• Supplied records:
__________

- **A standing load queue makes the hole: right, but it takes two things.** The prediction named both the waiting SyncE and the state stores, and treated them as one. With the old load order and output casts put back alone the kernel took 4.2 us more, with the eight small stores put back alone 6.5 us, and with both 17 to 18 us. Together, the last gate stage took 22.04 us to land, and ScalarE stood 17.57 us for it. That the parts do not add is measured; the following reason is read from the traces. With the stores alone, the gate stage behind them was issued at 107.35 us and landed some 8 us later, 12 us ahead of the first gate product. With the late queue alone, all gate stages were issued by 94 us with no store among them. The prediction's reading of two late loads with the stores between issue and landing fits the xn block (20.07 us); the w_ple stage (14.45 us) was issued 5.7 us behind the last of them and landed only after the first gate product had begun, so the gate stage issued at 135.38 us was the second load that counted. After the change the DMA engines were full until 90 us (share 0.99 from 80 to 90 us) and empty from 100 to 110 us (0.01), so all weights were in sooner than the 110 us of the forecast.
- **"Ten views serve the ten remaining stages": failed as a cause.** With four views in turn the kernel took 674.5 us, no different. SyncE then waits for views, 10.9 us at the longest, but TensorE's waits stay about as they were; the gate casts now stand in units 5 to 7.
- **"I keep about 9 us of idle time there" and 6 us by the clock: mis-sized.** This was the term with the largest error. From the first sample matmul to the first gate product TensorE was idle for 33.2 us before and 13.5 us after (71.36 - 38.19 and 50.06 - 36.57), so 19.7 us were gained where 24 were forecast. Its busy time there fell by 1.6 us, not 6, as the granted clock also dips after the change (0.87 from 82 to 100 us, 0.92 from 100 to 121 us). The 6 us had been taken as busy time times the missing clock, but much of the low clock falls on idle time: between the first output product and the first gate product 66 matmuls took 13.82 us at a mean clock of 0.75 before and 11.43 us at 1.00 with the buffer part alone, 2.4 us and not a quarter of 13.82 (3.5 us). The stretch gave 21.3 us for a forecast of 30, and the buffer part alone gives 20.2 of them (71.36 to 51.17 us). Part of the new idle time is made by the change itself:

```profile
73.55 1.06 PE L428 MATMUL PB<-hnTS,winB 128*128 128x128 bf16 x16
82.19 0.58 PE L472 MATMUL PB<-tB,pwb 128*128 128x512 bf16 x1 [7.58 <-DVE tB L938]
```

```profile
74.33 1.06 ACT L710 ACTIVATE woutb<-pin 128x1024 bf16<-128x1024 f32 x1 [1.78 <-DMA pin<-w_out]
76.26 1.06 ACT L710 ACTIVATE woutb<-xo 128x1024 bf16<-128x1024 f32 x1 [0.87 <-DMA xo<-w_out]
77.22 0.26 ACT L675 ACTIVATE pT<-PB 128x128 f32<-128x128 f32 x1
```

__________

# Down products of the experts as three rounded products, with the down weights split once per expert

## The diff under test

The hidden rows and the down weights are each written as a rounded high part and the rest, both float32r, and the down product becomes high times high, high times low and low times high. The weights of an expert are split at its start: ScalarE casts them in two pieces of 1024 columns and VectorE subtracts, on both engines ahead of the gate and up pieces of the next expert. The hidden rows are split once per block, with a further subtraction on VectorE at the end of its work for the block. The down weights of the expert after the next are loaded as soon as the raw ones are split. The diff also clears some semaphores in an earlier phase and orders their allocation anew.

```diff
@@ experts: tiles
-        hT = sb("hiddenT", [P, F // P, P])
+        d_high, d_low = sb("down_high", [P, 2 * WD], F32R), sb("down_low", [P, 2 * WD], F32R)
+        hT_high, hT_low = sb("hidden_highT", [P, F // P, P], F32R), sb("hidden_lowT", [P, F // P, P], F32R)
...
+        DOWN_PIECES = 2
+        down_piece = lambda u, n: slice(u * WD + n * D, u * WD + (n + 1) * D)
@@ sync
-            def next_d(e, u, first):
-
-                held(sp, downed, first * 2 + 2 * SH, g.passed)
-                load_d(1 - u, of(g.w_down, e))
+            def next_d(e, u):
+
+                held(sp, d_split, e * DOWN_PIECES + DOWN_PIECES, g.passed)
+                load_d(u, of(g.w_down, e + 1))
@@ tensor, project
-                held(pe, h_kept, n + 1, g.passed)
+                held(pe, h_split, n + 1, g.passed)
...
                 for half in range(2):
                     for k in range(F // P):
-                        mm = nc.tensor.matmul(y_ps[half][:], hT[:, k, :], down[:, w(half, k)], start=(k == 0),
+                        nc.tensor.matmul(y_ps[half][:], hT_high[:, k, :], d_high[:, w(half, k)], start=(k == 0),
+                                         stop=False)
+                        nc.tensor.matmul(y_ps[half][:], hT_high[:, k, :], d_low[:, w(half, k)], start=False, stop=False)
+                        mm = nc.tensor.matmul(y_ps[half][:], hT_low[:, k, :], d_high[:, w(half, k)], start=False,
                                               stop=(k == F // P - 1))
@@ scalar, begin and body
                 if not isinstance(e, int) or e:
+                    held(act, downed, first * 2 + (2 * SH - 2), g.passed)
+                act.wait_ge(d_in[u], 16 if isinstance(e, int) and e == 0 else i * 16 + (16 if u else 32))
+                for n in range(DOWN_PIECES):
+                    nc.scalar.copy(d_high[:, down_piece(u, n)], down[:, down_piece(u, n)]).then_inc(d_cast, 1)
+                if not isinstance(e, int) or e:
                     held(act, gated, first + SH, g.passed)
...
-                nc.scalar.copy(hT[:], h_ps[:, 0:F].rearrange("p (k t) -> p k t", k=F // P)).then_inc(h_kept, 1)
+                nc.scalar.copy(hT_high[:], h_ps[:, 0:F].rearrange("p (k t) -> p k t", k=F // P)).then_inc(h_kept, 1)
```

__________

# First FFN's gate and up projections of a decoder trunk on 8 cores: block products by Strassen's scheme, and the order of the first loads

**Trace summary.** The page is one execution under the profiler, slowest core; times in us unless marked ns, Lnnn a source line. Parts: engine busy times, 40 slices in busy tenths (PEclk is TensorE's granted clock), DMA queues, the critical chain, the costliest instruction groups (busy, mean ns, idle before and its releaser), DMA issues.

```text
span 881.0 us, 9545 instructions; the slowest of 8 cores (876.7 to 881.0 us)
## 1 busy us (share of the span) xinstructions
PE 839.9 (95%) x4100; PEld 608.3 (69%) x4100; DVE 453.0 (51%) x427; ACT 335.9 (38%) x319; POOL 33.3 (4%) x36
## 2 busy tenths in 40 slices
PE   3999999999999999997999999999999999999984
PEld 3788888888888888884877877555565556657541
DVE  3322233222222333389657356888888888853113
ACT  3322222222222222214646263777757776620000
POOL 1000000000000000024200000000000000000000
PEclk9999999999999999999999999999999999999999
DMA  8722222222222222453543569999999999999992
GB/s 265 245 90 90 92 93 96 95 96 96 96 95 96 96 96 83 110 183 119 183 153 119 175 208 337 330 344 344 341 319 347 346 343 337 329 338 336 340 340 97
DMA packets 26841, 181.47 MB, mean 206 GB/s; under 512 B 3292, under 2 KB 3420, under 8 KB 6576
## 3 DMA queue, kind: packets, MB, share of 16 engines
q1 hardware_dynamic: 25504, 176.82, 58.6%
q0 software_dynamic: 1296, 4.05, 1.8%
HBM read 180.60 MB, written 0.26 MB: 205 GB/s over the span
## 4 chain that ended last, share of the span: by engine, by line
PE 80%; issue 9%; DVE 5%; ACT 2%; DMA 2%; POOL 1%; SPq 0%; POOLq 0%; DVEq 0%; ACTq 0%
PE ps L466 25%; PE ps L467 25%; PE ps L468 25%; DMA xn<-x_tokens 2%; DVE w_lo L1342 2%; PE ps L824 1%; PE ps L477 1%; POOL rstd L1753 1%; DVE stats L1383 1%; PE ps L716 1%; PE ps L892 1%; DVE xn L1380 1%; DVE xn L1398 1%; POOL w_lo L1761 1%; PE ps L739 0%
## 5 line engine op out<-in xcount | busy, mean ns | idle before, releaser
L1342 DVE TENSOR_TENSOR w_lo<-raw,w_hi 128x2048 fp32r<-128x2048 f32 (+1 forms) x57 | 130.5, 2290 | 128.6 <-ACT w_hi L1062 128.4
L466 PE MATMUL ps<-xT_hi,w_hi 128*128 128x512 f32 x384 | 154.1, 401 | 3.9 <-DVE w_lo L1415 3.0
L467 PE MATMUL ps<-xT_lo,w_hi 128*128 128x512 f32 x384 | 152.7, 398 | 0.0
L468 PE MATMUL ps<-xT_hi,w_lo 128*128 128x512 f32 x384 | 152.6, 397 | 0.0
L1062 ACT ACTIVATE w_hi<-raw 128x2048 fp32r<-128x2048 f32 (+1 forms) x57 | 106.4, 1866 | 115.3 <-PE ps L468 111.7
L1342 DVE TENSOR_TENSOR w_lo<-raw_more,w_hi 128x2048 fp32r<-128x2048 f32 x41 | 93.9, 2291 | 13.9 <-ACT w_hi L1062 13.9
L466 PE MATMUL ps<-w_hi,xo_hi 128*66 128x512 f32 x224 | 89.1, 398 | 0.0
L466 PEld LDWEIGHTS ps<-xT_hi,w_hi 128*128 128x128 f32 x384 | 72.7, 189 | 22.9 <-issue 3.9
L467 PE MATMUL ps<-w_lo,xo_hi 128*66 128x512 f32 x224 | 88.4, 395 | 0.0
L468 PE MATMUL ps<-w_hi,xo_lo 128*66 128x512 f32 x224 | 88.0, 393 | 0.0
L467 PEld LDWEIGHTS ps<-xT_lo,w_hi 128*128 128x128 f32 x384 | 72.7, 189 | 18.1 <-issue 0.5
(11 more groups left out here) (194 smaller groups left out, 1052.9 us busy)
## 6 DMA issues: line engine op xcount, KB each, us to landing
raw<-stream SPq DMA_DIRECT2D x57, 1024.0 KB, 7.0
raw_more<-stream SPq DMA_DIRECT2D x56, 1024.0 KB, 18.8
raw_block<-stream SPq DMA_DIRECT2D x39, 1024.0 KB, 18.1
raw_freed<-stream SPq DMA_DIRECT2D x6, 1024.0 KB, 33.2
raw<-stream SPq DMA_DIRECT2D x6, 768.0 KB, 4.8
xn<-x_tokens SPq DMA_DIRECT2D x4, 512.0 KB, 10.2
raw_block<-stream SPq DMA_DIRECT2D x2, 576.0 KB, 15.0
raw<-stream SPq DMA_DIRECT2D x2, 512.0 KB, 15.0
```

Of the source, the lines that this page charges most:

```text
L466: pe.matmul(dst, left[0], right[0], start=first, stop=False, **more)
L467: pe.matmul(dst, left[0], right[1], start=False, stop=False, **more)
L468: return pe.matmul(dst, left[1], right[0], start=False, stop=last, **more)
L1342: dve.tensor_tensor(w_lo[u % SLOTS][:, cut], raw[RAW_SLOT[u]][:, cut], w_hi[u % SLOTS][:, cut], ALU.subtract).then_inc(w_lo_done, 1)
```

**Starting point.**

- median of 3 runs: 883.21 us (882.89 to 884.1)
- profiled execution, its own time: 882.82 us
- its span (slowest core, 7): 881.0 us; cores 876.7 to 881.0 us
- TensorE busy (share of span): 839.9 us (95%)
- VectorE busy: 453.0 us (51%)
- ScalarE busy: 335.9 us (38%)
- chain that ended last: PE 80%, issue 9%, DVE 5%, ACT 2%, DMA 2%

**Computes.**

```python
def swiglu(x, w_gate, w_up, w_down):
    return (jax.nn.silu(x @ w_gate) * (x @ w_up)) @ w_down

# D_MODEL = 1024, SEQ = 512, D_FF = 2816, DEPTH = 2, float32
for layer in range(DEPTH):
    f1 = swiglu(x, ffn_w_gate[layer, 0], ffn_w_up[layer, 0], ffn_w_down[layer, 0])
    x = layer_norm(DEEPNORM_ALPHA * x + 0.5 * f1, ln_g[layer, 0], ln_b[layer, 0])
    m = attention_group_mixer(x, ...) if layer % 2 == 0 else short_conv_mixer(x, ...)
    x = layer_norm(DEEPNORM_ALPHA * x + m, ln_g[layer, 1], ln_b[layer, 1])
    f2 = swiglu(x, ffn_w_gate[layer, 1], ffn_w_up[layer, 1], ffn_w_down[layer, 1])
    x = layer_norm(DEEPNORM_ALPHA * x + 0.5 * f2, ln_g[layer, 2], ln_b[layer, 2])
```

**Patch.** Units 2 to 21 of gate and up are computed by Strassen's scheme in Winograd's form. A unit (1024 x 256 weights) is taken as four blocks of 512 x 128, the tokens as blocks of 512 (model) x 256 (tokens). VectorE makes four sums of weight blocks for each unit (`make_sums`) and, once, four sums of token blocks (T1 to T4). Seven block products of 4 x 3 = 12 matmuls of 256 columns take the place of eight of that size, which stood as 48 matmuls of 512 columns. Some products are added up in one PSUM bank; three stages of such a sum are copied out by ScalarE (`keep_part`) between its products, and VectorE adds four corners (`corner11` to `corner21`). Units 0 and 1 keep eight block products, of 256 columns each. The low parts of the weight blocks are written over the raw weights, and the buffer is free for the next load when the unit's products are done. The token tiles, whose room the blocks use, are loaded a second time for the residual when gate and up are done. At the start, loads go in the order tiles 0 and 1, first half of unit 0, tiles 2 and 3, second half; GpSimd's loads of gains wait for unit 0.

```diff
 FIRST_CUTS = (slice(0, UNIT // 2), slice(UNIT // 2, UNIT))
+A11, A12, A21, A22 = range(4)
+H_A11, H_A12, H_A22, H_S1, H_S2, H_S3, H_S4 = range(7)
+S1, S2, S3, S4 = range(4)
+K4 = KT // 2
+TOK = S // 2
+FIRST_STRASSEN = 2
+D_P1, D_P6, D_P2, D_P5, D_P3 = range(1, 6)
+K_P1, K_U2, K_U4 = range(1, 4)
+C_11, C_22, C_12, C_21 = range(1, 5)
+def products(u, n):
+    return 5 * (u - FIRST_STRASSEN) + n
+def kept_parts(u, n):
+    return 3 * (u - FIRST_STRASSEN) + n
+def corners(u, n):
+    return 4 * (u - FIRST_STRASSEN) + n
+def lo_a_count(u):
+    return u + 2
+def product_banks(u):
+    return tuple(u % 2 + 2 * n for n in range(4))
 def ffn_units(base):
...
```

__________

• Problem statement: Starting at the line with "Of the source, the" and ending at the line with "- its span (slowest", print each line of the listing above exactly, with no other lines.

• Solution to this exercise:
Of the source, the lines that this page charges most:

```text
L466: pe.matmul(dst, left[0], right[0], start=first, stop=False, **more)
L467: pe.matmul(dst, left[0], right[1], start=False, stop=False, **more)
L468: return pe.matmul(dst, left[1], right[0], start=False, stop=last, **more)
L1342: dve.tensor_tensor(w_lo[u % SLOTS][:, cut], raw[RAW_SLOT[u]][:, cut], w_hi[u % SLOTS][:, cut], ALU.subtract).then_inc(w_lo_done, 1)
```

**Starting point.**

- median of 3 runs: 883.21 us (882.89 to 884.1)
- profiled execution, its own time: 882.82 us
- its span (slowest core, 7): 881.0 us; cores 876.7 to 881.0 us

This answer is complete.